• **EXERCISE PROMPT**:
Please report how many lines in the records below contain the word "NAMES", giving only that number.

SUPPLIED INFORMATION below:

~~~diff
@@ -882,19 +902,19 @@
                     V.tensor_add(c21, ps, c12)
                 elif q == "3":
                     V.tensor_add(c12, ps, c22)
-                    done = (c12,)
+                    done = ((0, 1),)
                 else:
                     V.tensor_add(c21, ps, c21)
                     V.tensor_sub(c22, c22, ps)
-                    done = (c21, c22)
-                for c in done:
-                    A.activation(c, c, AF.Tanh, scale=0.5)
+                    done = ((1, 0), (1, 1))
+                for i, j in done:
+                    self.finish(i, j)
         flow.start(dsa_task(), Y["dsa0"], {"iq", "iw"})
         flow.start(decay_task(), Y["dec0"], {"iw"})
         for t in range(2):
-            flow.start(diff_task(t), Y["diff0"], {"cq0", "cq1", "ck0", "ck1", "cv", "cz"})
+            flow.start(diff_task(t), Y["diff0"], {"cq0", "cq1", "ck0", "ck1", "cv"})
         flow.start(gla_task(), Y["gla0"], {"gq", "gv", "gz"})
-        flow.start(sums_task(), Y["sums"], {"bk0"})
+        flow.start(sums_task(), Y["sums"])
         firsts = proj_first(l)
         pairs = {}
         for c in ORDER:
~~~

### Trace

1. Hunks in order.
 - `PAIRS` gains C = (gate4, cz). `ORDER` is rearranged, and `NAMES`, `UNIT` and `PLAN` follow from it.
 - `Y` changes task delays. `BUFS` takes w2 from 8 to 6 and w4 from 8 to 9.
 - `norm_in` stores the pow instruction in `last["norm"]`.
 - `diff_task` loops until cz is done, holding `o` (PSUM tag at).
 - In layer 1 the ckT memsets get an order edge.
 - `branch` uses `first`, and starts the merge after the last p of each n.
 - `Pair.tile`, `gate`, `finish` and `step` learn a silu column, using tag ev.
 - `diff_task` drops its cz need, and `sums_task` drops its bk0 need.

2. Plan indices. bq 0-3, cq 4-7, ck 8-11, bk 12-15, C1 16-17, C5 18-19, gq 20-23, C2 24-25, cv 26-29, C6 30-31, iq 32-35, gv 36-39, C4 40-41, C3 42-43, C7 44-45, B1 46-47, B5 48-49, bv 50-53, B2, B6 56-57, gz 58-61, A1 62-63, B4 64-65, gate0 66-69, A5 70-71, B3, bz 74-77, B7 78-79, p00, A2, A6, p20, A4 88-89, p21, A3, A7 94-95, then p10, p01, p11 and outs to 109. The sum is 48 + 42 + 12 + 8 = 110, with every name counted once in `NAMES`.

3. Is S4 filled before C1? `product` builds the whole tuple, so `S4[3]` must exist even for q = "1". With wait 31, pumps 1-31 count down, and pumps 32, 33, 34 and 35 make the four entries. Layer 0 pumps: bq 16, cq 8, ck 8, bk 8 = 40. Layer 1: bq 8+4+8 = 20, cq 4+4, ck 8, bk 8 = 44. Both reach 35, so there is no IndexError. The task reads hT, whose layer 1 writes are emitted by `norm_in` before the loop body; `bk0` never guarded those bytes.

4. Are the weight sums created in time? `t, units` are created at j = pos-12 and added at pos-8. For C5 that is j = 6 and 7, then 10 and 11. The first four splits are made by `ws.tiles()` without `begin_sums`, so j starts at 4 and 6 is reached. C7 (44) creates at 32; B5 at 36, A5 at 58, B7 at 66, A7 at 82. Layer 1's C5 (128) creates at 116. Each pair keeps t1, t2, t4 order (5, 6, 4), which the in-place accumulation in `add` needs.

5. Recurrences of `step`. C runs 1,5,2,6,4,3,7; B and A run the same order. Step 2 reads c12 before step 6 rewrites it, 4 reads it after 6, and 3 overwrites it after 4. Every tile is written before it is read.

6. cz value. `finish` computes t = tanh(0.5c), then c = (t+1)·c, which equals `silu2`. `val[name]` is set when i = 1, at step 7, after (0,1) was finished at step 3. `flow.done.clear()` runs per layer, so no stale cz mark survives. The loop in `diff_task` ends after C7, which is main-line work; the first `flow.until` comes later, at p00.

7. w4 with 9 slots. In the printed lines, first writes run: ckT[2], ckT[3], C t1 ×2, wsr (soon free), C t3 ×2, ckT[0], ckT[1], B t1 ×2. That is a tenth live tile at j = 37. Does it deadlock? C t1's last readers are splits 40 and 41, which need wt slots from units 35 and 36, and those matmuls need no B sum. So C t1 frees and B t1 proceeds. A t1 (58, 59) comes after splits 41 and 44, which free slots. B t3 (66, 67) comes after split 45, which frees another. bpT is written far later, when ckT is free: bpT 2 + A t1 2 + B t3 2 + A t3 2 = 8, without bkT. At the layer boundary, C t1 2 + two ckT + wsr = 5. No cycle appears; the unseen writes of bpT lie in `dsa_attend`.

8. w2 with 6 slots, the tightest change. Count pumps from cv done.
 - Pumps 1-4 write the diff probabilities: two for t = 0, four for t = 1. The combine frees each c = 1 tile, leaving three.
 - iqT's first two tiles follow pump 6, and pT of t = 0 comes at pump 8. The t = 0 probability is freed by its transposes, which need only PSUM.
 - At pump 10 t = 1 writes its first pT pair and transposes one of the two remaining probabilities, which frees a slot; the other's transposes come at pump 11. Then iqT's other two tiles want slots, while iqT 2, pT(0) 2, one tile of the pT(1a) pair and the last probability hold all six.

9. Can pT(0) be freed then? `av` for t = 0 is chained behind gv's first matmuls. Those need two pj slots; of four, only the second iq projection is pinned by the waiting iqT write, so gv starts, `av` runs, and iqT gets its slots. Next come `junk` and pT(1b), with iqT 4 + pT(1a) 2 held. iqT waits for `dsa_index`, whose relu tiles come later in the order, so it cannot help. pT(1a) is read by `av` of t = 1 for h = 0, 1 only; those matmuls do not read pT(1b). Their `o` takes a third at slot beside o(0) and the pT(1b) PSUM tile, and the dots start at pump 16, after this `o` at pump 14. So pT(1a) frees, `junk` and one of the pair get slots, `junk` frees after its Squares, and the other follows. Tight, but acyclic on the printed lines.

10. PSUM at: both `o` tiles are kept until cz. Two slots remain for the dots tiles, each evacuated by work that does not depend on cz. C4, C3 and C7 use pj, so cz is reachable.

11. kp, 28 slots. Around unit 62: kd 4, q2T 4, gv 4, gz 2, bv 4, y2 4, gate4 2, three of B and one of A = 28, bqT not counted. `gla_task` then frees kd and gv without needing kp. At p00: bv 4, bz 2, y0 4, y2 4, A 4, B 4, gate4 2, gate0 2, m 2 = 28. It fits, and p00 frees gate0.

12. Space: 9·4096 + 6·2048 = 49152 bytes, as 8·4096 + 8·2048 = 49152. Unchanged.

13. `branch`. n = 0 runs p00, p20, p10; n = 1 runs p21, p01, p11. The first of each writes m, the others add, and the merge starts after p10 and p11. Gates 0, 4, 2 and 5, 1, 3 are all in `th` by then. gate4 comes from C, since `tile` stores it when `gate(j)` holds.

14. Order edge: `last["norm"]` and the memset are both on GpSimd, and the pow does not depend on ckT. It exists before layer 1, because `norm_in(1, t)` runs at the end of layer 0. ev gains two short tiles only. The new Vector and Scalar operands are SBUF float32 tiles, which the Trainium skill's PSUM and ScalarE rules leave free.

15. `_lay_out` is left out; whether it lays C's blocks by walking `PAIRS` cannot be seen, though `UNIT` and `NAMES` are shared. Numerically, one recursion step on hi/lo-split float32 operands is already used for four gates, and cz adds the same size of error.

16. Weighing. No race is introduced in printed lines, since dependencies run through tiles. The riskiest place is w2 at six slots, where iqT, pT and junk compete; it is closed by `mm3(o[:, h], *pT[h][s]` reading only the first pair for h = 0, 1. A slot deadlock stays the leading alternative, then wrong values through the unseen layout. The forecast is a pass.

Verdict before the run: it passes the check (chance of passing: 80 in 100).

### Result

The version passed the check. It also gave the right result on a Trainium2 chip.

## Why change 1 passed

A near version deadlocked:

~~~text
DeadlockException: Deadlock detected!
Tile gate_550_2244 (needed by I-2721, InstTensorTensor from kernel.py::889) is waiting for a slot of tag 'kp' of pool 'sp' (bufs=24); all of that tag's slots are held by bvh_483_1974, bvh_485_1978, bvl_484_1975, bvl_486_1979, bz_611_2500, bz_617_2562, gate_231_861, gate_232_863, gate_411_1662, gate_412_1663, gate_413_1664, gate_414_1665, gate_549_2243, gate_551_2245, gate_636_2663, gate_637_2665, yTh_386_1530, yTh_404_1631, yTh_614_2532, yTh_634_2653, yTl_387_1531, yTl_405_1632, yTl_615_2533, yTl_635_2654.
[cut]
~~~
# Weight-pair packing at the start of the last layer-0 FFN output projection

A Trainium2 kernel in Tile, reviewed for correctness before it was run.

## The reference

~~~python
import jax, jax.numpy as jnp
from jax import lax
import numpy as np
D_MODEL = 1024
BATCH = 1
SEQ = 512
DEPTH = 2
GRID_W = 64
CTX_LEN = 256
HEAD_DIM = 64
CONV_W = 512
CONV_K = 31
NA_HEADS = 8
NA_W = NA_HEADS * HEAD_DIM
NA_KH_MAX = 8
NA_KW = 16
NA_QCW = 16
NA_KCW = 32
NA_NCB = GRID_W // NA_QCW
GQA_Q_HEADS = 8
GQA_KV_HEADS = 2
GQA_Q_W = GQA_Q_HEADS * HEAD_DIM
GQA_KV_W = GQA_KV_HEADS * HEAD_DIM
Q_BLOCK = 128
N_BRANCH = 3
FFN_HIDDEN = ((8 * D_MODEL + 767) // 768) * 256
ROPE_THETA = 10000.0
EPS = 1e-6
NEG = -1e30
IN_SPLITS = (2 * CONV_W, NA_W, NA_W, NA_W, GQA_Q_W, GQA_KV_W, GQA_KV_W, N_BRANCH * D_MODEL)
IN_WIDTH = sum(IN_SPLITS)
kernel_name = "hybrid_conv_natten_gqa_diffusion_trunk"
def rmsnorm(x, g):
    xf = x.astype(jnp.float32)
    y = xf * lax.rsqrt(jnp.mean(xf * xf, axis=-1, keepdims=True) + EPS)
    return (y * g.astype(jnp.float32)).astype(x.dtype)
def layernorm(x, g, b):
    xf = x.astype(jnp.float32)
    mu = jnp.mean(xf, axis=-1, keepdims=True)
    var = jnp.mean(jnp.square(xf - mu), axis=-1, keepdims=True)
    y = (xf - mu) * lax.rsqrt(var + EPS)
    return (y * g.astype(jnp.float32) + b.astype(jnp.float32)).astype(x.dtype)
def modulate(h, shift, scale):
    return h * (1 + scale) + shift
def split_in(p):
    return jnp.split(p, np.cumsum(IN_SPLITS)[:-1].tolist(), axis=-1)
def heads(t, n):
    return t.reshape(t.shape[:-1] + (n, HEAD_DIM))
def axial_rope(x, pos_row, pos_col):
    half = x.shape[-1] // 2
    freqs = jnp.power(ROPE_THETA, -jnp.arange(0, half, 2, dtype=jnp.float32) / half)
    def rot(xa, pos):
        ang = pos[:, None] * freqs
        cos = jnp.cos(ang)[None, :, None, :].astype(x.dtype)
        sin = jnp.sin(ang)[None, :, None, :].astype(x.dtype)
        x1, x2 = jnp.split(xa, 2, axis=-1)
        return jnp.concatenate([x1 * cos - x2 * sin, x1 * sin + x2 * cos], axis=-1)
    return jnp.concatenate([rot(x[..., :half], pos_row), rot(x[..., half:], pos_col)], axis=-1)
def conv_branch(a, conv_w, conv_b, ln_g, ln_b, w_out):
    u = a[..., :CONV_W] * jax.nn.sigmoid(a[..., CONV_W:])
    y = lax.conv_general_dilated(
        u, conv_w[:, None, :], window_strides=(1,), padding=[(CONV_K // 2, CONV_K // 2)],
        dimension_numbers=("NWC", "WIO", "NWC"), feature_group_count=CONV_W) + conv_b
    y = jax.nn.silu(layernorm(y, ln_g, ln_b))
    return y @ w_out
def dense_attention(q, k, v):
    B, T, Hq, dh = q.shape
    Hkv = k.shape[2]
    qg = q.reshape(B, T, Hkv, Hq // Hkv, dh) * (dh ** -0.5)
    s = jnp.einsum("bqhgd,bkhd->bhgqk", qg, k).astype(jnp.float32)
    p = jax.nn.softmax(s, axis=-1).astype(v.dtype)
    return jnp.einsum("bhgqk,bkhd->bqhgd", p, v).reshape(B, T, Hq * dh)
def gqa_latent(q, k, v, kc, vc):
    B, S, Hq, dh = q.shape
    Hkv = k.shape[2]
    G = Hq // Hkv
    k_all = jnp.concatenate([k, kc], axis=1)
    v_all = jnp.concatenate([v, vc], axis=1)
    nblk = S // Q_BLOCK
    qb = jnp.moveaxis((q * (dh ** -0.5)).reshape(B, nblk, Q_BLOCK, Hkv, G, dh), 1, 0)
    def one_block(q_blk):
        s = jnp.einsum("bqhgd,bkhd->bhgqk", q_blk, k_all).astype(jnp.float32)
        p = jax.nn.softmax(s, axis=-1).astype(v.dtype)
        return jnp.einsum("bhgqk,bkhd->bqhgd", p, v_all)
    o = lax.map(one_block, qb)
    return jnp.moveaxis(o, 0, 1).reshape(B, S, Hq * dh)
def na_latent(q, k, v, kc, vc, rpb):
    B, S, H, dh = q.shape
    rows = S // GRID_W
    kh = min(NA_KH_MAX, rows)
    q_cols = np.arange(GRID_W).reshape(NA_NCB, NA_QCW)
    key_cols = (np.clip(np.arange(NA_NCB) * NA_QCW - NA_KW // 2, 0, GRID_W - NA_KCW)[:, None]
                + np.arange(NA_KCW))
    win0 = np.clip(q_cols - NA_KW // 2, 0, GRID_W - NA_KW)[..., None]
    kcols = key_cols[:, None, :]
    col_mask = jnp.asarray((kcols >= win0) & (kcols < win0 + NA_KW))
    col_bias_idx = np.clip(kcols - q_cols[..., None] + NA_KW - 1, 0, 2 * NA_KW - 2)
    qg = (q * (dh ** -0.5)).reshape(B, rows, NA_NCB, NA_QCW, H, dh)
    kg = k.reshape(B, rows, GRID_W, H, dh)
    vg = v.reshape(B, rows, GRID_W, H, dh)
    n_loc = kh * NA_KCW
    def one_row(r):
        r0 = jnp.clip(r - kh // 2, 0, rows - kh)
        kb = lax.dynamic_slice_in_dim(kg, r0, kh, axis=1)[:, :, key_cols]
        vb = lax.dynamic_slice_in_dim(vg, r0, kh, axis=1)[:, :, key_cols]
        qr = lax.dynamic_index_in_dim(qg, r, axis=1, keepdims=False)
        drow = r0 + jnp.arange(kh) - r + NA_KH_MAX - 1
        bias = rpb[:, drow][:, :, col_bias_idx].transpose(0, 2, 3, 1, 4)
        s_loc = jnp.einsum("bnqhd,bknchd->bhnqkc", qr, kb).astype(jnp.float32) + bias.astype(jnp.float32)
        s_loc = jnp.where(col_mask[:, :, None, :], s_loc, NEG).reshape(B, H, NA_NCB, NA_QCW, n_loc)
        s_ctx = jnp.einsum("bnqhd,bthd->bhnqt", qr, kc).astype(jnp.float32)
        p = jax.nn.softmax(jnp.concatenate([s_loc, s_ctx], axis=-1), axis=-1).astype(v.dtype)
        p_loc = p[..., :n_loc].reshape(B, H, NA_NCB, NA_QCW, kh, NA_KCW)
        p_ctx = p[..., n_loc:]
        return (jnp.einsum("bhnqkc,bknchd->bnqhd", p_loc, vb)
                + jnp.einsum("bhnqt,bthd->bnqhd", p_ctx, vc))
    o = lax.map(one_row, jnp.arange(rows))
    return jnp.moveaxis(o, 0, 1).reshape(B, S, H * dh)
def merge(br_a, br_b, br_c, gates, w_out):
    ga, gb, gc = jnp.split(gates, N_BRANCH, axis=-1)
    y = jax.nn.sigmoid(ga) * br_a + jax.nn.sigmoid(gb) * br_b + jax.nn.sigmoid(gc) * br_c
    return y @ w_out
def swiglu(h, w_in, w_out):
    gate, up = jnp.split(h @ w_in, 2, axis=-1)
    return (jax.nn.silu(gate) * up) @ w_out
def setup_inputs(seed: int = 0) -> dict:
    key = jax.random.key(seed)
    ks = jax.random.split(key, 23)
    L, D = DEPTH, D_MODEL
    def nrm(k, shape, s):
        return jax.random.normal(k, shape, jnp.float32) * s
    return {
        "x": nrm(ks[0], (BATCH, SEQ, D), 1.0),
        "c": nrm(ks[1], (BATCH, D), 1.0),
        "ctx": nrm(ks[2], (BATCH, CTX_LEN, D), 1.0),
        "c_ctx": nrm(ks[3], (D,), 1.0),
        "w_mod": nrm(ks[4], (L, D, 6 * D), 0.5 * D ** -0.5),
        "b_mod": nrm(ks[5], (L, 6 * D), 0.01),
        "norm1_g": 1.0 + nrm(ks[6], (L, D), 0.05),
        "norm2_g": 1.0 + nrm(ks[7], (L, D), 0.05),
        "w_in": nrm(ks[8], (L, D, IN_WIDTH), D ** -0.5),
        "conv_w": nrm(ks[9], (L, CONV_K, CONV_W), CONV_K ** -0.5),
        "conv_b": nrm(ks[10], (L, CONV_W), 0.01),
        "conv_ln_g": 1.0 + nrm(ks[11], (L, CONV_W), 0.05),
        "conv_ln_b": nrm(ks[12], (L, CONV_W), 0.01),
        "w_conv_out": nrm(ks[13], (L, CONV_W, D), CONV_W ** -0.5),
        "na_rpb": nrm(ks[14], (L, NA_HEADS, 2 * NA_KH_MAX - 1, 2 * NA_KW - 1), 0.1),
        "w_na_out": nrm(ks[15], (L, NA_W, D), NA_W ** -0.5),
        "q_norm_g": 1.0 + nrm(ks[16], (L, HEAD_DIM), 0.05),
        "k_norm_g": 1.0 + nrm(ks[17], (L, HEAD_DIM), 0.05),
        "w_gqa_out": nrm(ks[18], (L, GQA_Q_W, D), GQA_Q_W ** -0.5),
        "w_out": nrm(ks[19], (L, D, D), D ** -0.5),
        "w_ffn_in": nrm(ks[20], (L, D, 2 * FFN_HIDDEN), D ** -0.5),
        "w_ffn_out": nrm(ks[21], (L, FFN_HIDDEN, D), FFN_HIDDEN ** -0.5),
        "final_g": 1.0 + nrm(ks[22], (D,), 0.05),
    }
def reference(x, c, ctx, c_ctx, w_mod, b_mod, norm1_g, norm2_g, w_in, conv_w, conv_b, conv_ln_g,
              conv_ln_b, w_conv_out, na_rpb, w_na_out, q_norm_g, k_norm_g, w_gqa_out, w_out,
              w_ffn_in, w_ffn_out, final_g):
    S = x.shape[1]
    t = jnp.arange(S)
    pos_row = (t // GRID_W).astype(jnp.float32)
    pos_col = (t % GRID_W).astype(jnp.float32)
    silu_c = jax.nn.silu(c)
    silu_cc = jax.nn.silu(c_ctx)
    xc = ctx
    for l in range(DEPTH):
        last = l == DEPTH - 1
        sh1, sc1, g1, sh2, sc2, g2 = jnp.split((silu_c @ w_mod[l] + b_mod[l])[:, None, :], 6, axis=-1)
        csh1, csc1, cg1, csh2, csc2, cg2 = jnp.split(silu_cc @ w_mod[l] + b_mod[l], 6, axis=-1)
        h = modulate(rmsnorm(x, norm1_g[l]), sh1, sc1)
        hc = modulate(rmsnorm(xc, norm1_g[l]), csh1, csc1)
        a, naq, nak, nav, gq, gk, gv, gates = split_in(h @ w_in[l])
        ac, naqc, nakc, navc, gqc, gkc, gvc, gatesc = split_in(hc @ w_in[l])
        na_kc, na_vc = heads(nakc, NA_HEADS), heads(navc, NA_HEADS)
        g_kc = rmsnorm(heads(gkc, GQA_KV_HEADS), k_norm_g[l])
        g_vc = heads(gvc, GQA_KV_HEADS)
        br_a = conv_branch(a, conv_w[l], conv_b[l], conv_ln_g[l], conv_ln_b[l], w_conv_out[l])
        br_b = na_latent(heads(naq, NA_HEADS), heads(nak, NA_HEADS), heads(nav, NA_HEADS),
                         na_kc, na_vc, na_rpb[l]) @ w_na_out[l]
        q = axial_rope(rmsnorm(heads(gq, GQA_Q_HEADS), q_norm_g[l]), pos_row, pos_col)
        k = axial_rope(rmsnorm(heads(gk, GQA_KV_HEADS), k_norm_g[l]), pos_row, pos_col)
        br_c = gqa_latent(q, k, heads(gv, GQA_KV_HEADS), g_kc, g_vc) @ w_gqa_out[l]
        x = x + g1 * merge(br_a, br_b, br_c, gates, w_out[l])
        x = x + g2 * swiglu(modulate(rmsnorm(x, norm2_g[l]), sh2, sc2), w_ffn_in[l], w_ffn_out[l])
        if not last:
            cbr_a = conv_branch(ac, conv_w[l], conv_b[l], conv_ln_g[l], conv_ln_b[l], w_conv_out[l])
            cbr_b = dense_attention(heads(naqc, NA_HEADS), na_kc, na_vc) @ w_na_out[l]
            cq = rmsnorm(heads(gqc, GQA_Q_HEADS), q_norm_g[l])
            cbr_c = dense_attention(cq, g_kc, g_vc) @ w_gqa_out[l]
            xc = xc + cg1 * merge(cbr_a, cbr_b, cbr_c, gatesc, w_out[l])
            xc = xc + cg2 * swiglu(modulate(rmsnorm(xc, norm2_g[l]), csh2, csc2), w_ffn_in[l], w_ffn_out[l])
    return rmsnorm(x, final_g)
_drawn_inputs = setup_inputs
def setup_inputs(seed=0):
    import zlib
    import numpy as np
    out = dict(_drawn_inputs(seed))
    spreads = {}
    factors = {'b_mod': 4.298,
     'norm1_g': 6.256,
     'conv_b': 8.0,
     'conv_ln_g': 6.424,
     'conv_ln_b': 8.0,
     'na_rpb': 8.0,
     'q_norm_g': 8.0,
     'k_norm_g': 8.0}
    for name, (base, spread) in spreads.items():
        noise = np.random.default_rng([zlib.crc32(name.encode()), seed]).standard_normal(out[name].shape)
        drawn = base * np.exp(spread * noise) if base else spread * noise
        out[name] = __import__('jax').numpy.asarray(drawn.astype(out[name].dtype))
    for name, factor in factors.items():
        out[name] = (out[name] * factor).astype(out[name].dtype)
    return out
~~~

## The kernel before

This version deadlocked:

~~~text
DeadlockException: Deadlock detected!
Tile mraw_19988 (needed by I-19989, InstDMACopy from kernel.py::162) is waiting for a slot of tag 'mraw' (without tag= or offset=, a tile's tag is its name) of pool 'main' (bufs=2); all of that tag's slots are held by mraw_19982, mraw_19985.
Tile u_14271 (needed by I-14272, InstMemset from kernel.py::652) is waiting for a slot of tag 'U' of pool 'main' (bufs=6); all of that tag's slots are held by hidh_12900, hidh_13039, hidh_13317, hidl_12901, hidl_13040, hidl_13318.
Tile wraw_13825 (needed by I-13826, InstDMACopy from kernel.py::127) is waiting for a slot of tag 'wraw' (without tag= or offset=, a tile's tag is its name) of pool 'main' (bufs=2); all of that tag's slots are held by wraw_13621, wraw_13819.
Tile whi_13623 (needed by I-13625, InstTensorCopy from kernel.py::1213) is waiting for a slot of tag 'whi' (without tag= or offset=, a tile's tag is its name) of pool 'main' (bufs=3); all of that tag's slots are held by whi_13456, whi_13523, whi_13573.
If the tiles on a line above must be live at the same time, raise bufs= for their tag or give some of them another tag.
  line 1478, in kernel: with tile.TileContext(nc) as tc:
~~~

End of SUPPLIED INFORMATION.

• **RESPONSE AREA**:
3